*Task input*:
----------

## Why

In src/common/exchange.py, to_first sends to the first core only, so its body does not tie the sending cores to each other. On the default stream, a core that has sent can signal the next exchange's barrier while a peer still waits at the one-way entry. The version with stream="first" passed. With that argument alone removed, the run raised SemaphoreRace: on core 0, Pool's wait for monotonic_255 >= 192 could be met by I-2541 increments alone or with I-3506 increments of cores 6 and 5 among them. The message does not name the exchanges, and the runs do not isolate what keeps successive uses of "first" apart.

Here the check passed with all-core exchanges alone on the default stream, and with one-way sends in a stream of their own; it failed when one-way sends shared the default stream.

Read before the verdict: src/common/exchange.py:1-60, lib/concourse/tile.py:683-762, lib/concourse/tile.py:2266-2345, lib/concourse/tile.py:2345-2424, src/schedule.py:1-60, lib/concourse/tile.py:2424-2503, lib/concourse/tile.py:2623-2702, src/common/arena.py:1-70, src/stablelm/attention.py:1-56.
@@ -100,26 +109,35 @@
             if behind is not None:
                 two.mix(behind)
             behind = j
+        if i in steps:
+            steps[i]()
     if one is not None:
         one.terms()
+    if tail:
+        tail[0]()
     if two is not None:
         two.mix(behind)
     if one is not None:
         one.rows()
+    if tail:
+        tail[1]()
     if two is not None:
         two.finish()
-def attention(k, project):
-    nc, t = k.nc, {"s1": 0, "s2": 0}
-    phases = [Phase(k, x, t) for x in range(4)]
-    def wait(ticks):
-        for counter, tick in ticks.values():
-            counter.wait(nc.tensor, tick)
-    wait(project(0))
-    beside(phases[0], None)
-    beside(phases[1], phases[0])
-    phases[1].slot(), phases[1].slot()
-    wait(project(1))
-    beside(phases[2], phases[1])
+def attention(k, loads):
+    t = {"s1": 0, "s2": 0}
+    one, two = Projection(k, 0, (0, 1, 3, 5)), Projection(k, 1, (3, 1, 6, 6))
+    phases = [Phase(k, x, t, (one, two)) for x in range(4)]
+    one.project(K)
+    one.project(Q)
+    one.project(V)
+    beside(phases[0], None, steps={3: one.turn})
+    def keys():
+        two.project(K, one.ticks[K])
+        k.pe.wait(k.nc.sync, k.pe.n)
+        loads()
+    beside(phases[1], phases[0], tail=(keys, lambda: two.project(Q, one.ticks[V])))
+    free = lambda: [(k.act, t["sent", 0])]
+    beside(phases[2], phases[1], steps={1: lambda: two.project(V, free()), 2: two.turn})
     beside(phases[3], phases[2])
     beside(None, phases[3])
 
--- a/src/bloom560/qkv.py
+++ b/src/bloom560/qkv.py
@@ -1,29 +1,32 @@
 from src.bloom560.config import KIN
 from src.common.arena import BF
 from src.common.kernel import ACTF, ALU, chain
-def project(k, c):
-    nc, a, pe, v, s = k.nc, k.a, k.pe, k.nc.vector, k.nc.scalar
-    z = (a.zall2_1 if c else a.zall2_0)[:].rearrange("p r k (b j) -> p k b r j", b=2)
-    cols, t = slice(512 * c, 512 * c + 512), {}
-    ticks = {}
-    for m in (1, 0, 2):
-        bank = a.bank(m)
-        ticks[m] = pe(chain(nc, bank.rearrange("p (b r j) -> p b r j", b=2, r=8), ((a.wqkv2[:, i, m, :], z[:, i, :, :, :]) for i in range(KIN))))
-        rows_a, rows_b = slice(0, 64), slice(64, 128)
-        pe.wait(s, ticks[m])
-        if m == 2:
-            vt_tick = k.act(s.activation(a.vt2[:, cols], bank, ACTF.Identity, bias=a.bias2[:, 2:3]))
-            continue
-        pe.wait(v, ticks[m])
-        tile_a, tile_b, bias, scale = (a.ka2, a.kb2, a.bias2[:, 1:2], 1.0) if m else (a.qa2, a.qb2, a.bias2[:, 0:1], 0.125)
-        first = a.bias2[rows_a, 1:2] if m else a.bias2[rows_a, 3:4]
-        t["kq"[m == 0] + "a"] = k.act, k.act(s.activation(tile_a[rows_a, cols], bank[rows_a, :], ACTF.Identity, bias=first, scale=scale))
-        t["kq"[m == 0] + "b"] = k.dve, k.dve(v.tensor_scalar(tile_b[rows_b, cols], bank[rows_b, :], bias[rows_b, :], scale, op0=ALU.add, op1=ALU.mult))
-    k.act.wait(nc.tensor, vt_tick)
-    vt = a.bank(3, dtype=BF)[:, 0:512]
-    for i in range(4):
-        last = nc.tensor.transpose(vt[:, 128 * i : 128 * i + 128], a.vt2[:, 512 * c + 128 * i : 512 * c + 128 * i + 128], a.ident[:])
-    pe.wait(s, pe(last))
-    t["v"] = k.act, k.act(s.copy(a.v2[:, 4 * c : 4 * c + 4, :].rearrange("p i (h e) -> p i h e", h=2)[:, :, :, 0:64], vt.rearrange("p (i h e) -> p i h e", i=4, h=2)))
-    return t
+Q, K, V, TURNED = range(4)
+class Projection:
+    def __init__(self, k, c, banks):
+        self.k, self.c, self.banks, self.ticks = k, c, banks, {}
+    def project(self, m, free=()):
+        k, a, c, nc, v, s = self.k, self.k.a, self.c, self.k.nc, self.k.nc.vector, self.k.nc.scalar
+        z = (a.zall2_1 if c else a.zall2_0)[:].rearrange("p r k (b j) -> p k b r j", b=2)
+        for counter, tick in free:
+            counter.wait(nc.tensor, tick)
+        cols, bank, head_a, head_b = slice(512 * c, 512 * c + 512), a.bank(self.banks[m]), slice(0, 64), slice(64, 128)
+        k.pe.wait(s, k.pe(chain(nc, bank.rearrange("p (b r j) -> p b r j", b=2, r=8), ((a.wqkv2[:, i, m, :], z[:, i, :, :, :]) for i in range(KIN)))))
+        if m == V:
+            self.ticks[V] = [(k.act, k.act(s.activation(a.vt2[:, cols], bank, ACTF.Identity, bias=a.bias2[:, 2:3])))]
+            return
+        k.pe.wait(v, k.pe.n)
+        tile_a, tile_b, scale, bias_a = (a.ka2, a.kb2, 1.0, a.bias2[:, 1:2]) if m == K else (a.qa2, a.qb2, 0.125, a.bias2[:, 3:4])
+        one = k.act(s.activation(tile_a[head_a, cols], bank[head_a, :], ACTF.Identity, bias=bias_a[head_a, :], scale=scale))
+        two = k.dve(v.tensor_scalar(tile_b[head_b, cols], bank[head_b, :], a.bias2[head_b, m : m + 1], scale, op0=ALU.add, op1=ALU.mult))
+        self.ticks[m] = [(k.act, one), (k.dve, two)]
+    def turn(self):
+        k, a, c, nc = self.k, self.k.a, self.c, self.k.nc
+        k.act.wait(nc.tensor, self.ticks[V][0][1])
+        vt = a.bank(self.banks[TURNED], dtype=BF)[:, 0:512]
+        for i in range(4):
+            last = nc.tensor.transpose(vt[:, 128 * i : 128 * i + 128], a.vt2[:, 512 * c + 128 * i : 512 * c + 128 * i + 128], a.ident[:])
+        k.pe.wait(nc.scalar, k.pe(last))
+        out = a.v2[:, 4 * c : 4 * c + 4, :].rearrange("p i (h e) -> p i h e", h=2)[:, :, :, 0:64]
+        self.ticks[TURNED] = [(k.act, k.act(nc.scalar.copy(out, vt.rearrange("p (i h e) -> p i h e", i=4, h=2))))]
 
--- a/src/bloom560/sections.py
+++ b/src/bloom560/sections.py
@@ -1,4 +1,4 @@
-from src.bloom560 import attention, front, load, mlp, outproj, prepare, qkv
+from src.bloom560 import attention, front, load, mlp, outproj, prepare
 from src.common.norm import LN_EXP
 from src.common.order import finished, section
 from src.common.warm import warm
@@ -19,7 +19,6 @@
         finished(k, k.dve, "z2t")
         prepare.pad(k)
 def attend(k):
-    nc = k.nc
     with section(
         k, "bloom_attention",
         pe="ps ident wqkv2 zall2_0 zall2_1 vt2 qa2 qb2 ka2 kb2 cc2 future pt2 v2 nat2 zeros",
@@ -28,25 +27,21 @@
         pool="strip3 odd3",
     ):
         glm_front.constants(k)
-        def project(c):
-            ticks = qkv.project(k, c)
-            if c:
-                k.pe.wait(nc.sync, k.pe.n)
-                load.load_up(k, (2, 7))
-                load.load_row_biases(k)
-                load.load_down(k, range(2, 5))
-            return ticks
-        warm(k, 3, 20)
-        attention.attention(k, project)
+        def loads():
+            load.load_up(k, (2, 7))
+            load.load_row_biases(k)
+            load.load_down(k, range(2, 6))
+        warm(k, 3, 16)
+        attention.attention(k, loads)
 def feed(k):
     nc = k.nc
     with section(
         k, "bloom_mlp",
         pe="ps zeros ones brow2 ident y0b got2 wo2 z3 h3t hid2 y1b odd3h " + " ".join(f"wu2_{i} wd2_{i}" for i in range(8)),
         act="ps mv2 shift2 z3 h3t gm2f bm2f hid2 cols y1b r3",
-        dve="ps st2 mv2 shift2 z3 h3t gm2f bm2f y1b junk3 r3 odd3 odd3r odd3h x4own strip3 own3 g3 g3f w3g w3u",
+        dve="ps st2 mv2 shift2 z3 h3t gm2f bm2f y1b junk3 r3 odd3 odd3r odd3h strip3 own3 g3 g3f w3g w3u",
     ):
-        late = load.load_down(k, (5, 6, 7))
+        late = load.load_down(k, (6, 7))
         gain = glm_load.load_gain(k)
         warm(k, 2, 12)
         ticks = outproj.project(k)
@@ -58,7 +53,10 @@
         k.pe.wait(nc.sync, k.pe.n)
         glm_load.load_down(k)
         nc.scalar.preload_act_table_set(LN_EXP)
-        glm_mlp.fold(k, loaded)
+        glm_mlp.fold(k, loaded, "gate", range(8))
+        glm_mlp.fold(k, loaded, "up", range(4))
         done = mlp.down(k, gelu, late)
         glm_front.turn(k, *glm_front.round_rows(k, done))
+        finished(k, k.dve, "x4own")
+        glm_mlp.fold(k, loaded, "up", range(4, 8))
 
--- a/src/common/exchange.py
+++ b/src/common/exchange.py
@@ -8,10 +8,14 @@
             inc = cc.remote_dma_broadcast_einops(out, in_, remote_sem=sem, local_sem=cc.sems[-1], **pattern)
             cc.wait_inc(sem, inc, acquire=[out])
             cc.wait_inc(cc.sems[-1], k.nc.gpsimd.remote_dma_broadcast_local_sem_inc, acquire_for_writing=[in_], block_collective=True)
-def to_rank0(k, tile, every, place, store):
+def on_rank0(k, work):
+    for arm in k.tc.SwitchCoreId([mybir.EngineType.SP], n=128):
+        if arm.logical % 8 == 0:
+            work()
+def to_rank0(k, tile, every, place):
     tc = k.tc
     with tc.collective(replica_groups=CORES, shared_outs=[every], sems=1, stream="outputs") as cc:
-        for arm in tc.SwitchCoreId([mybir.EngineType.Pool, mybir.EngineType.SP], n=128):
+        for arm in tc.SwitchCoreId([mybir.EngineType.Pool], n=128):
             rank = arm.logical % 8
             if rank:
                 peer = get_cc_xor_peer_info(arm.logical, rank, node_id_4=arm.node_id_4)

----------

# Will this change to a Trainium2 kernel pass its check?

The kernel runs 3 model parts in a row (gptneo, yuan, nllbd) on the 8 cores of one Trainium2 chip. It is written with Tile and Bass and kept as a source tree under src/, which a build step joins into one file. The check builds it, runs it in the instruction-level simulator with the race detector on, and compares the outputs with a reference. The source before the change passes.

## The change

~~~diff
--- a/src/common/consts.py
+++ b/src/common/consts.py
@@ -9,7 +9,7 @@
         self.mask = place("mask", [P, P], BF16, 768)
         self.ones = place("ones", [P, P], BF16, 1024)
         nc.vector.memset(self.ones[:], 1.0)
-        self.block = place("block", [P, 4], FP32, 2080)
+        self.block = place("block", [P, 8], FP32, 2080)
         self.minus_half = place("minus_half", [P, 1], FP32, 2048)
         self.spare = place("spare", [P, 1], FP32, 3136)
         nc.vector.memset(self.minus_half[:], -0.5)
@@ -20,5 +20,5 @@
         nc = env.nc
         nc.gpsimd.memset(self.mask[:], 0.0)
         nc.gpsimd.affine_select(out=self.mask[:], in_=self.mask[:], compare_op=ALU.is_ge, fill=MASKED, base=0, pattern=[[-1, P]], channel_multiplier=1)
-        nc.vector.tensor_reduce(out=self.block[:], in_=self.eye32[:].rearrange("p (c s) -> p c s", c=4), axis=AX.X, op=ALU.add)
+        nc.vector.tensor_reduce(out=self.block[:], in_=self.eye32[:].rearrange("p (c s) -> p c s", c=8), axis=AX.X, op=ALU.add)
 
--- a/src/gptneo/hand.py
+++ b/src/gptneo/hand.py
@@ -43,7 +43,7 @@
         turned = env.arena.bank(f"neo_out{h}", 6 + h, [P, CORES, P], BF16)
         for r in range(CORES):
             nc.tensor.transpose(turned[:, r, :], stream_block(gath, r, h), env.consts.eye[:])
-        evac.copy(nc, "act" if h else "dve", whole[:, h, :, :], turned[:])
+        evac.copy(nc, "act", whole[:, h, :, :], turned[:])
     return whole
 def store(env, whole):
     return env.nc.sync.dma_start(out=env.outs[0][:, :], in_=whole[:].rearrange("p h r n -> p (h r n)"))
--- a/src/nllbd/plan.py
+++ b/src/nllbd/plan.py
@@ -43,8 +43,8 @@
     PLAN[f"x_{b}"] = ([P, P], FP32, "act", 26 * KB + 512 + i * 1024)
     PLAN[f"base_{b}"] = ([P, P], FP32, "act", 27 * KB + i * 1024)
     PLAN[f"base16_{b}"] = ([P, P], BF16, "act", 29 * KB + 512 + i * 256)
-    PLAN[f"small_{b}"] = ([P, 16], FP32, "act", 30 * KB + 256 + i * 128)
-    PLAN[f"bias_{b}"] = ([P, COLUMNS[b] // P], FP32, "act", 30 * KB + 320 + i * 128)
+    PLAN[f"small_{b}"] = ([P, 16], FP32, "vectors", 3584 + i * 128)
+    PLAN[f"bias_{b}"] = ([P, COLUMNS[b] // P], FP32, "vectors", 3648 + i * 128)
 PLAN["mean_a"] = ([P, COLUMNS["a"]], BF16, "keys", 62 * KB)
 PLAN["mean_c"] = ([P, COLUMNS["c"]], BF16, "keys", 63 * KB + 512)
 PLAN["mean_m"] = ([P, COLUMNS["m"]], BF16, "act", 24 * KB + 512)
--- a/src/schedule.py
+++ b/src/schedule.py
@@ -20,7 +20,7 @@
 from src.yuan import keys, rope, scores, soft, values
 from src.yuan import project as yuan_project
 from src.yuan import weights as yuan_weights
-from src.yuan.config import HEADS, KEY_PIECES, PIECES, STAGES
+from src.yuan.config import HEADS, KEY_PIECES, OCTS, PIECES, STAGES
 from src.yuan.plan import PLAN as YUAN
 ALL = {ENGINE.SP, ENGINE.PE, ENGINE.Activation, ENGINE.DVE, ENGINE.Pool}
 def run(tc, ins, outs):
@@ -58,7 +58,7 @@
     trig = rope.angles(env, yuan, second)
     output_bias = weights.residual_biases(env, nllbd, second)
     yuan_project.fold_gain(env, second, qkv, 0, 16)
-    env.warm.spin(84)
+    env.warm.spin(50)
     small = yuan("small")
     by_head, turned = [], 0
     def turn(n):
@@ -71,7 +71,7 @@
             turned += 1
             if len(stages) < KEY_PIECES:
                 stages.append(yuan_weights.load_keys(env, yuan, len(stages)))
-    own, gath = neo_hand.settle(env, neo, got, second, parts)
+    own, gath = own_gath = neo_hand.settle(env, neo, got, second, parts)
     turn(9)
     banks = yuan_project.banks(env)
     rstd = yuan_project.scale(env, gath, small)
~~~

----------

*Required work*: Taking the listing above as the source, transcribe only the lines starting at the line with "1], FP32, 3136)" and going through the line with "nc.gpsimd.memset(self.mask[:], 0.0)", unaltered and with both ends included.

*Task response*:
         self.spare = place("spare", [P, 1], FP32, 3136)
         nc.vector.memset(self.minus_half[:], -0.5)
@@ -20,5 +20,5 @@
         nc = env.nc
         nc.gpsimd.memset(self.mask[:], 0.0)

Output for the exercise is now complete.